Content starts
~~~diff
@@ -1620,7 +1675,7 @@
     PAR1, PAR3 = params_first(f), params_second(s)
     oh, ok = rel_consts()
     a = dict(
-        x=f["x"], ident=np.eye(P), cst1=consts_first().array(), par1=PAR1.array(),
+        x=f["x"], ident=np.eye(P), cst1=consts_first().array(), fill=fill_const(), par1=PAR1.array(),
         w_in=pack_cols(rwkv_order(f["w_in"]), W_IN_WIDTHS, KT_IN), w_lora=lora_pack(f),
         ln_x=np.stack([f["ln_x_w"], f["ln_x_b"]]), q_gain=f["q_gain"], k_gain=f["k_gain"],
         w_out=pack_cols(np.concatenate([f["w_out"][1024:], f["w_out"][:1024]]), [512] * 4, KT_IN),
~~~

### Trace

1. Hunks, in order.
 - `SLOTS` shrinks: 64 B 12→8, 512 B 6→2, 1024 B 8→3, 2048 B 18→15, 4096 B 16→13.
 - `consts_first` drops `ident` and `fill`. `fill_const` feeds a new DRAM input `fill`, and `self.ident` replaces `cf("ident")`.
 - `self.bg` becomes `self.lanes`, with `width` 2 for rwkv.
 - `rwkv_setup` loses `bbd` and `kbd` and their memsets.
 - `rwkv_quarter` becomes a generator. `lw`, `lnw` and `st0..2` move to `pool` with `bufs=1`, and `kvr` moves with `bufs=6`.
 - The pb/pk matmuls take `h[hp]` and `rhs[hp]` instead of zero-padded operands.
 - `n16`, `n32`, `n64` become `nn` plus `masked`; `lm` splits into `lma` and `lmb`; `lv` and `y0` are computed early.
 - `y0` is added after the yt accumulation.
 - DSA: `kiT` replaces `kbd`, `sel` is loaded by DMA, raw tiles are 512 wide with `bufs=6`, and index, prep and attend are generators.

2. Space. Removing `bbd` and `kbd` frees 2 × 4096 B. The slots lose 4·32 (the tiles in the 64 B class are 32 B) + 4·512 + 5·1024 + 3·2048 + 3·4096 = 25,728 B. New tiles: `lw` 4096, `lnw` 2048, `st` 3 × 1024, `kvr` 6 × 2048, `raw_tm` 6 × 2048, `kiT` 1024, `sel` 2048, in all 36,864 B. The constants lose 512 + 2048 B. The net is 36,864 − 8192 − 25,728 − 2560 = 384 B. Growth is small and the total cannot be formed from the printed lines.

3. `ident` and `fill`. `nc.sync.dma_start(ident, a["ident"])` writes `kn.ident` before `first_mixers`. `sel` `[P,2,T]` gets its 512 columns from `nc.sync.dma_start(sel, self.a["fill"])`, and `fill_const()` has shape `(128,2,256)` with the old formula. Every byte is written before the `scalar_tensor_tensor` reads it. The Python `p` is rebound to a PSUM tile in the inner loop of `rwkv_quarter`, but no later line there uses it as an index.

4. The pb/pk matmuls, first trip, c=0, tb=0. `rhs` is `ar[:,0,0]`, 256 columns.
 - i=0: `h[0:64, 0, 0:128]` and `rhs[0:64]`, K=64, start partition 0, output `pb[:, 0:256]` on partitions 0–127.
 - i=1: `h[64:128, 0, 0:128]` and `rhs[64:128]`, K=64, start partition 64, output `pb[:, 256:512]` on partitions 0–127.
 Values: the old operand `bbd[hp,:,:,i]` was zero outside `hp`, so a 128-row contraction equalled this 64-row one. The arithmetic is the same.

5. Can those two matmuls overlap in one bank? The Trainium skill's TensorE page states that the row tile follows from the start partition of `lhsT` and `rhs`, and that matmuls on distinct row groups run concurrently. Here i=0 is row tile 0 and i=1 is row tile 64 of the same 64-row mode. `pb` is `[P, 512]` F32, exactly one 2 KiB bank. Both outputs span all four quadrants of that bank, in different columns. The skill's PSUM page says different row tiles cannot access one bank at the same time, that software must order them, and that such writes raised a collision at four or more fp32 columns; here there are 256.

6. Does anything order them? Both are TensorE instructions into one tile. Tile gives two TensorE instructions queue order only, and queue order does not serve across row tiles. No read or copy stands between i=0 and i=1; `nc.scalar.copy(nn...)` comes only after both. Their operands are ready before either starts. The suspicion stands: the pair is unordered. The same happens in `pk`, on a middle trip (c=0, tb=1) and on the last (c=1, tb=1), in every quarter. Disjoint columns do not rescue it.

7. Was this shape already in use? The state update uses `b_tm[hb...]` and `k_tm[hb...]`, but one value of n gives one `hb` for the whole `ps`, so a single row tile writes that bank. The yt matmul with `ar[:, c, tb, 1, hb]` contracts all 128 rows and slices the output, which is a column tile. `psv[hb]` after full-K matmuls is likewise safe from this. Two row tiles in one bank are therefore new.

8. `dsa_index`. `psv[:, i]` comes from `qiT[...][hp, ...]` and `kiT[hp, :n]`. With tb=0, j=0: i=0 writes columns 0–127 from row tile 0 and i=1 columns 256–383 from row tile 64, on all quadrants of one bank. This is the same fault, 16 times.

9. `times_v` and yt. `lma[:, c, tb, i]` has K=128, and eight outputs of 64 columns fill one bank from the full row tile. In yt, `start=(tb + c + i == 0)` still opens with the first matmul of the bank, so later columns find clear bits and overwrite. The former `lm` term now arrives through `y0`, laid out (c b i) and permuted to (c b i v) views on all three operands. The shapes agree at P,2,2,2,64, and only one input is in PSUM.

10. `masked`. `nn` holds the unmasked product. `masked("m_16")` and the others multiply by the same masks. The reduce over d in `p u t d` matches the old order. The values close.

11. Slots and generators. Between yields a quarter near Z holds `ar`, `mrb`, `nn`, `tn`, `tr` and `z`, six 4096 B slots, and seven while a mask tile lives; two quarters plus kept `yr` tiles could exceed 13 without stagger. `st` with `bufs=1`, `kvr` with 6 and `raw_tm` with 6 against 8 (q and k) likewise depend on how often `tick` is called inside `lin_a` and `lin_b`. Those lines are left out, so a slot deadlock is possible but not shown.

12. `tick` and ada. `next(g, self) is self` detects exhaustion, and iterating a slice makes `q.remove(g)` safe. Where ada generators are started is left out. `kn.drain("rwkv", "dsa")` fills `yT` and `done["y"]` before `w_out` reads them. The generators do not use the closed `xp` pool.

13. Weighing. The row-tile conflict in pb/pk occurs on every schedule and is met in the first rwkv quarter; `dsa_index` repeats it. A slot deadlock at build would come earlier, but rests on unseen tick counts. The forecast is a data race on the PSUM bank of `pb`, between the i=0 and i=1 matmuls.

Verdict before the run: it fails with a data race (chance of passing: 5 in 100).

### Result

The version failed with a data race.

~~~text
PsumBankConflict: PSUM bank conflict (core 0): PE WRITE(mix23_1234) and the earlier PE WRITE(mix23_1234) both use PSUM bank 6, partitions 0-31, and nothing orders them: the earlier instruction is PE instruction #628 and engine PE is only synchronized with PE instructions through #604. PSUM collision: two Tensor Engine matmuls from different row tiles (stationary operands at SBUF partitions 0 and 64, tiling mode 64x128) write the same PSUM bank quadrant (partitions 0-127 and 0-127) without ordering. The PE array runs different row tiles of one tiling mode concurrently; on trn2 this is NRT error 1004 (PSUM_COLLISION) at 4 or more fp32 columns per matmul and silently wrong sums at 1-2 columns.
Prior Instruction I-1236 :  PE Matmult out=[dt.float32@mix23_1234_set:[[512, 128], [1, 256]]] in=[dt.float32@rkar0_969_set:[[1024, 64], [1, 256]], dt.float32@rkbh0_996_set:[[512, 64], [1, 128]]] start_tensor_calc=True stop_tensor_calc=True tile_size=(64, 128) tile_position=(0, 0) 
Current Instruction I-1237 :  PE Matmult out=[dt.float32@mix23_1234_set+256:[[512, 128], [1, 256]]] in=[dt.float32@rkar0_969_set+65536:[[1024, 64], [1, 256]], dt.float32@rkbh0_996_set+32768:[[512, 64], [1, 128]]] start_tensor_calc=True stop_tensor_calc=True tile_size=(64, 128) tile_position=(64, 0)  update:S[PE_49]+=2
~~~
Content ends
ABOUT THIS TASK →
Where a line of the records contains the word "pool", copy that line.

RESPONSE AREA →
 - `rwkv_quarter` becomes a generator. `lw`, `lnw` and `st0..2` move to `pool` with `bufs=1`, and `kvr` moves with `bufs=6`.
12. `tick` and ada. `next(g, self) is self` detects exhaustion, and iterating a slice makes `q.remove(g)` safe. Where ada generators are started is left out. `kn.drain("rwkv", "dsa")` fills `yT` and `done["y"]` before `w_out` reads them. The generators do not use the closed `xp` pool.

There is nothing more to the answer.